Exercise inputs =>

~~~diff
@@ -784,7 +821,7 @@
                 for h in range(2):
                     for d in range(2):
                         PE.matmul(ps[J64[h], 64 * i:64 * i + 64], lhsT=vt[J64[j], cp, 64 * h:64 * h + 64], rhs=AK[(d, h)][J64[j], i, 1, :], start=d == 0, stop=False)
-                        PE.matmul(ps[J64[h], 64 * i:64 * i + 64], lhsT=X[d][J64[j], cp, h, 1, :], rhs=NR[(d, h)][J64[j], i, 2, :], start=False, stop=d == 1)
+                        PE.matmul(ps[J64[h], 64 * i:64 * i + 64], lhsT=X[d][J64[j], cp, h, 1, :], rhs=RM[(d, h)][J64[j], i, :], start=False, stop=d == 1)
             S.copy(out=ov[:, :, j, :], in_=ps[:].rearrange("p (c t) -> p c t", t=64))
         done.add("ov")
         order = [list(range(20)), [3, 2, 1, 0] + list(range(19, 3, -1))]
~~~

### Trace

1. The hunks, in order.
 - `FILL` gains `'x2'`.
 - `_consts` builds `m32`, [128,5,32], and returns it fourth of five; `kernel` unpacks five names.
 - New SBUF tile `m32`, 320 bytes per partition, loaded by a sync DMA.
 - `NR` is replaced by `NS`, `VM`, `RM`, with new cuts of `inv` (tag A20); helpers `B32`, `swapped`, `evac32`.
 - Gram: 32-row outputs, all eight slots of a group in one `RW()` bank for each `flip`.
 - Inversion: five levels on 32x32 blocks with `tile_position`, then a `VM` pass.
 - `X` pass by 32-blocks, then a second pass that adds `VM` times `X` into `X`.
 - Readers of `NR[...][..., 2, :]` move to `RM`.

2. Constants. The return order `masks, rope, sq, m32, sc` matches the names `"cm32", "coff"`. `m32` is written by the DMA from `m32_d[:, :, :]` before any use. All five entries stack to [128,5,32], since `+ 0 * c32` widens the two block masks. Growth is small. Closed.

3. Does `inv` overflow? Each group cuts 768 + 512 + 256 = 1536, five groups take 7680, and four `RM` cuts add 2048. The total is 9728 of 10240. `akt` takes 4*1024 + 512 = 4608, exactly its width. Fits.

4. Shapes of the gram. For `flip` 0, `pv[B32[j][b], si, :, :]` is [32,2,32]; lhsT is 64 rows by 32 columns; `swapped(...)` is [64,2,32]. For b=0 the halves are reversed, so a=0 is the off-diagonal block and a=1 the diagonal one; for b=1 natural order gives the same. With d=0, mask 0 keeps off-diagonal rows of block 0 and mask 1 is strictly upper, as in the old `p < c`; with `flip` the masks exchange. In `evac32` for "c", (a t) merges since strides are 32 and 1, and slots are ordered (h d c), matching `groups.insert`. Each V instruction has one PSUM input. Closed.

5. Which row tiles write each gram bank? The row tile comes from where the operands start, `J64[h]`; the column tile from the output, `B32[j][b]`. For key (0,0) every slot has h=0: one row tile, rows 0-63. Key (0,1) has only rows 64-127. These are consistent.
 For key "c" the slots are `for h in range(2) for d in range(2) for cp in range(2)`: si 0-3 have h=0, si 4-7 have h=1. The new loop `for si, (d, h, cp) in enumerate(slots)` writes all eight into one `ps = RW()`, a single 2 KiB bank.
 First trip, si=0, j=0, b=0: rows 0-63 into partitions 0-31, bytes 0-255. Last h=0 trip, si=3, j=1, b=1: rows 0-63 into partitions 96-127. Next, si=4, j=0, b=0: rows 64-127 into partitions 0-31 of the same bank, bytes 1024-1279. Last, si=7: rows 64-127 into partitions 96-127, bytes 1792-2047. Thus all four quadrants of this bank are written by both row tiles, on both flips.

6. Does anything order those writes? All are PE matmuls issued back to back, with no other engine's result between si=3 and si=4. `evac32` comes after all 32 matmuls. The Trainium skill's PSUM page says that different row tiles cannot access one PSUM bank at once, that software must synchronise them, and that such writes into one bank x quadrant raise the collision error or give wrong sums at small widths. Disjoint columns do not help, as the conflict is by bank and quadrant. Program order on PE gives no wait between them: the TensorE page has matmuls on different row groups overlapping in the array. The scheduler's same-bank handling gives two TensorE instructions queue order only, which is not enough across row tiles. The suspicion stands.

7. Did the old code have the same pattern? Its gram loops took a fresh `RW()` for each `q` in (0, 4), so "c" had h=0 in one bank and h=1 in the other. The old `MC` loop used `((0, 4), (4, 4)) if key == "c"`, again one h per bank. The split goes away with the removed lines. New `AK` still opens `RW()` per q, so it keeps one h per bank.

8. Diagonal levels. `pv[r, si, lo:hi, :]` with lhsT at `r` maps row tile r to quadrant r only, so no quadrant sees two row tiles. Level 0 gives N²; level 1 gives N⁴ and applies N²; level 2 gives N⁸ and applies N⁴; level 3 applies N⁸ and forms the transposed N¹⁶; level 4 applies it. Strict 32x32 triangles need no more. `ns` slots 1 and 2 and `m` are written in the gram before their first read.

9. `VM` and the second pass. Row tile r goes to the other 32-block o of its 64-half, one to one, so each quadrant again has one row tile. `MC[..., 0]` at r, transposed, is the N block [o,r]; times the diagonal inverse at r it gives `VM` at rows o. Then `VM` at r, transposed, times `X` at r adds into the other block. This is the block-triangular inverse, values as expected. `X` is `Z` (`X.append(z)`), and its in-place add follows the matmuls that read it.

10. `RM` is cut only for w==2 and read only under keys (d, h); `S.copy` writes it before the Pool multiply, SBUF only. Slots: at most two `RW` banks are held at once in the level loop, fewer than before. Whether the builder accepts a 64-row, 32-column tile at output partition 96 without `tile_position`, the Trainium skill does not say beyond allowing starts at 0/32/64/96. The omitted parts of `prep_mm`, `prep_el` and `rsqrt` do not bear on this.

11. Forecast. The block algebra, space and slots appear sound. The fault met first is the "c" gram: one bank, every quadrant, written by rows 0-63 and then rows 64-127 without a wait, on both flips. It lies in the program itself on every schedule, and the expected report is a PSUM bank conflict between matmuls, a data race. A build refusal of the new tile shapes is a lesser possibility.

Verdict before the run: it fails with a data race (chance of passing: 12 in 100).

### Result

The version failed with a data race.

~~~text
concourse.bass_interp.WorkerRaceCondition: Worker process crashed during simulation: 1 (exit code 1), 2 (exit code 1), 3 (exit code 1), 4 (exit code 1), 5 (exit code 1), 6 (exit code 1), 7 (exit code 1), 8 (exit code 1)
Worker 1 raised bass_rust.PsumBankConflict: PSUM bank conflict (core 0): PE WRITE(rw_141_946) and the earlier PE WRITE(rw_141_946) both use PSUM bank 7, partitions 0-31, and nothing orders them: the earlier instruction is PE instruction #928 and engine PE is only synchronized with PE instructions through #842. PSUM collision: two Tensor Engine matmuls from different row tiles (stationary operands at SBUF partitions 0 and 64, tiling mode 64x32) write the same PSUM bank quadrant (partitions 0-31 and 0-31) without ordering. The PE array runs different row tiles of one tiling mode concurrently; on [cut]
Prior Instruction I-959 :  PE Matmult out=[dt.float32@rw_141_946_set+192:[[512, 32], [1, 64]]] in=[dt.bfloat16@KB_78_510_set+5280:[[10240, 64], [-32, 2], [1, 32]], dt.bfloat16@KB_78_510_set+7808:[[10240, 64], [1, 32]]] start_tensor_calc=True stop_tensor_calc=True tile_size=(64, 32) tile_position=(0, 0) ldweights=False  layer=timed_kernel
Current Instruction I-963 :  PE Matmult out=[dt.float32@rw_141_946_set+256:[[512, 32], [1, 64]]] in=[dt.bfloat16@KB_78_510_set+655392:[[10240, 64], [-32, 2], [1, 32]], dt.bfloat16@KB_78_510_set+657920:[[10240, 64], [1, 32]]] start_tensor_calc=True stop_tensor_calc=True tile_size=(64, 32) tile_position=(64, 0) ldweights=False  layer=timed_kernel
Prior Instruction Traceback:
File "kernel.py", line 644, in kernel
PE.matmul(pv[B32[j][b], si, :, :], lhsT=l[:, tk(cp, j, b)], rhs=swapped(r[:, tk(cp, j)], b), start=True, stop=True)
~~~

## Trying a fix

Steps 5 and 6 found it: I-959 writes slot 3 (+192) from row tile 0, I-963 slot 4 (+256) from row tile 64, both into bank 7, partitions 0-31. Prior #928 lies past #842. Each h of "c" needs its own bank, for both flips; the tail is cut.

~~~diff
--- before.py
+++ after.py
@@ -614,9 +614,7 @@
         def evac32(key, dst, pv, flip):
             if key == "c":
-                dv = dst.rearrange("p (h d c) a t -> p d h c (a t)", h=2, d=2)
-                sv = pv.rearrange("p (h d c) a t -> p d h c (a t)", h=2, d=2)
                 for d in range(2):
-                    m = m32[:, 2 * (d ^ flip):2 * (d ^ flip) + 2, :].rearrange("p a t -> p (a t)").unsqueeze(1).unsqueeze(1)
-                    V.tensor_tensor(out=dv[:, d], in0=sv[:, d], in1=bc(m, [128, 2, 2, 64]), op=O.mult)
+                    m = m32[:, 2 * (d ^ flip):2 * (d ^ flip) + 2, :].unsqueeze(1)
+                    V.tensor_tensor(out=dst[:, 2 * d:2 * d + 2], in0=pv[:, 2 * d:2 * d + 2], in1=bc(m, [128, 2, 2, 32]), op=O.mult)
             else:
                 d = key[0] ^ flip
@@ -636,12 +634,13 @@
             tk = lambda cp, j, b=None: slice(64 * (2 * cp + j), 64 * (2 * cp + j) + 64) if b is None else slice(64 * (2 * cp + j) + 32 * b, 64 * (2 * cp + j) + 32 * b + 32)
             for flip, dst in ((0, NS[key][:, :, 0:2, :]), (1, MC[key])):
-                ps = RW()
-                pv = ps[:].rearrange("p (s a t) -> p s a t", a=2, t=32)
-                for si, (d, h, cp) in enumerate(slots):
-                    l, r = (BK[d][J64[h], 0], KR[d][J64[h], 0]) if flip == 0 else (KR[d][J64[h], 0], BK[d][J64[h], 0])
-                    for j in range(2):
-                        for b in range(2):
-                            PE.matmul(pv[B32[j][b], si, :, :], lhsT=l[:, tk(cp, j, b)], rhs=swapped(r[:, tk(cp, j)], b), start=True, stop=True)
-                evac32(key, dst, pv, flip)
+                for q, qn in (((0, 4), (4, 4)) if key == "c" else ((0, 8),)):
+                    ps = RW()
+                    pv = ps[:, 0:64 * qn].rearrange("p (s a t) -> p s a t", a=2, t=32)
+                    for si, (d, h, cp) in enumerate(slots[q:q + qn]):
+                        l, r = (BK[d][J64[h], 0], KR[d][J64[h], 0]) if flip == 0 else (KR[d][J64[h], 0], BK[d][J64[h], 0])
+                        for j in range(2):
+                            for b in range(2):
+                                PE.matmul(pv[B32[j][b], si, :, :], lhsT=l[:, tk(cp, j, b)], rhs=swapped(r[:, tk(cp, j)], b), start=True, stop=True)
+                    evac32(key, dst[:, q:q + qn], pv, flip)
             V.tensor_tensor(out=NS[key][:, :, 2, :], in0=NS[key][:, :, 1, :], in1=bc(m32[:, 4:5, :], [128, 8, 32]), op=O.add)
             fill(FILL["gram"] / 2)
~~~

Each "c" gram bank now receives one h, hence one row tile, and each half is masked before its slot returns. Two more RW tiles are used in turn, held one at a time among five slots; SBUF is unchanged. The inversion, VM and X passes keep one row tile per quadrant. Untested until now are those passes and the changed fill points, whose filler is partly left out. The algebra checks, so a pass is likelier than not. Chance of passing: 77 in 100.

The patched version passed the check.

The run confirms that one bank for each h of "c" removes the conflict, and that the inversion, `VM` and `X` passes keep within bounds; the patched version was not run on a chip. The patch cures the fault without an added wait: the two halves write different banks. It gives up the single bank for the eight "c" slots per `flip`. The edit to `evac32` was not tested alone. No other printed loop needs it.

Action item => Show, from the listing above, every line holding the word "again".

Response to the task =>
7. Did the old code have the same pattern? Its gram loops took a fresh `RW()` for each `q` in (0, 4), so "c" had h=0 in one bank and h=1 in the other. The old `MC` loop used `((0, 4), (4, 4)) if key == "c"`, again one h per bank. The split goes away with the removed lines. New `AK` still opens `RW()` per q, so it keeps one h per bank.
9. `VM` and the second pass. Row tile r goes to the other 32-block o of its 64-half, one to one, so each quadrant again has one row tile. `MC[..., 0]` at r, transposed, is the N block [o,r]; times the diagonal inverse at r it gives `VM` at rows o. Then `VM` at r, transposed, times `X` at r adds into the other block. This is the block-triangular inverse, values as expected. `X` is `Z` (`X.append(z)`), and its in-place add follows the matmuls that read it.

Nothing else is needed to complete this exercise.